■ **TASK GOAL**
What is needed is a single figure: how many lines of the records below contain the word "load".

■ **THE RECORDS**
-=-=-

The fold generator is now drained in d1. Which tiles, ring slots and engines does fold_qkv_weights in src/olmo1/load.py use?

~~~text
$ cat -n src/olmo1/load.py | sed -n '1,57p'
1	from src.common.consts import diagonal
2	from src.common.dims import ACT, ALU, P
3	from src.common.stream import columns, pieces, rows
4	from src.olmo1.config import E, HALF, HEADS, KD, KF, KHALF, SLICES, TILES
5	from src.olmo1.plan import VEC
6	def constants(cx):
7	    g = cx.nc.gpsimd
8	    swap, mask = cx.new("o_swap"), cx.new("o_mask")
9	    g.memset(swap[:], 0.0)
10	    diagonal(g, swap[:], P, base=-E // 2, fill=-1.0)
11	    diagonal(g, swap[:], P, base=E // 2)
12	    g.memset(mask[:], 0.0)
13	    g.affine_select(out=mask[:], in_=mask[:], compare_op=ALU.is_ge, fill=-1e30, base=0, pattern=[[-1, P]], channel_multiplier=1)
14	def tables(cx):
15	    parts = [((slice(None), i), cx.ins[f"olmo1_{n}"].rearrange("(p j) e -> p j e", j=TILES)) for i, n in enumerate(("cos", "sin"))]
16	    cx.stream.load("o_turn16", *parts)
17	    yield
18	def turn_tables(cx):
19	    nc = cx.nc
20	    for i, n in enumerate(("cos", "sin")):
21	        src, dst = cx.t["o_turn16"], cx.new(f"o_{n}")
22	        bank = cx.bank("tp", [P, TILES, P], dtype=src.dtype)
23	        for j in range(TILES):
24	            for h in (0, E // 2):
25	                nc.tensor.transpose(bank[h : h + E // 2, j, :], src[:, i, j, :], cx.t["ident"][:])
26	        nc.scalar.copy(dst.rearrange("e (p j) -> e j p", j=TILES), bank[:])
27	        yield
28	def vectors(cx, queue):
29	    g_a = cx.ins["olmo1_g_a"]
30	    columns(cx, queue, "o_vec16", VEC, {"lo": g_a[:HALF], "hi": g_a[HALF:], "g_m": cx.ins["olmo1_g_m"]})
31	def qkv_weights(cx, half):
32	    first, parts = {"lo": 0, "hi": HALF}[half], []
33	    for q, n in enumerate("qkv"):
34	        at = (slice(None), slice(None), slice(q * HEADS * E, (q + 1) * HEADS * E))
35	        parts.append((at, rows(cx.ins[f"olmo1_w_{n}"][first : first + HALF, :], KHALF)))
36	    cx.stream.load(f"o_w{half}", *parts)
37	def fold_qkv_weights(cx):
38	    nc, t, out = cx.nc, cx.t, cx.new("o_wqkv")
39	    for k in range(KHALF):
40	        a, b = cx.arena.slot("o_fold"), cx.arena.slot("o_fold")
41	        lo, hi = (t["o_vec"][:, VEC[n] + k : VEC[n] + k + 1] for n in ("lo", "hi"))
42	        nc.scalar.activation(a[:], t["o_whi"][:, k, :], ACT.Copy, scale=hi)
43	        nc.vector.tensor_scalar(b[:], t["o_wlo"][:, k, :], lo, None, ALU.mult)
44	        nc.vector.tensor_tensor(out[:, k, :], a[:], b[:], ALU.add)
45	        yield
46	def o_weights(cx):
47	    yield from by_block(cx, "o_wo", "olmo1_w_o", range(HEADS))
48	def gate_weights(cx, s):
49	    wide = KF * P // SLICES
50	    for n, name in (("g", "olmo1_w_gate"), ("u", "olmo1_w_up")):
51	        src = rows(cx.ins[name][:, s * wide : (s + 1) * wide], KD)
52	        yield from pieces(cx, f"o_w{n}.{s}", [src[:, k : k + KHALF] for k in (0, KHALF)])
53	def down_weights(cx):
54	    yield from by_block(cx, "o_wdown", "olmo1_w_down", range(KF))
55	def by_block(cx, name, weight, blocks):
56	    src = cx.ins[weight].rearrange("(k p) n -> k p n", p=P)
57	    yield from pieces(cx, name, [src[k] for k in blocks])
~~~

-=-=-

■ **RESULT OF THIS TASK**
4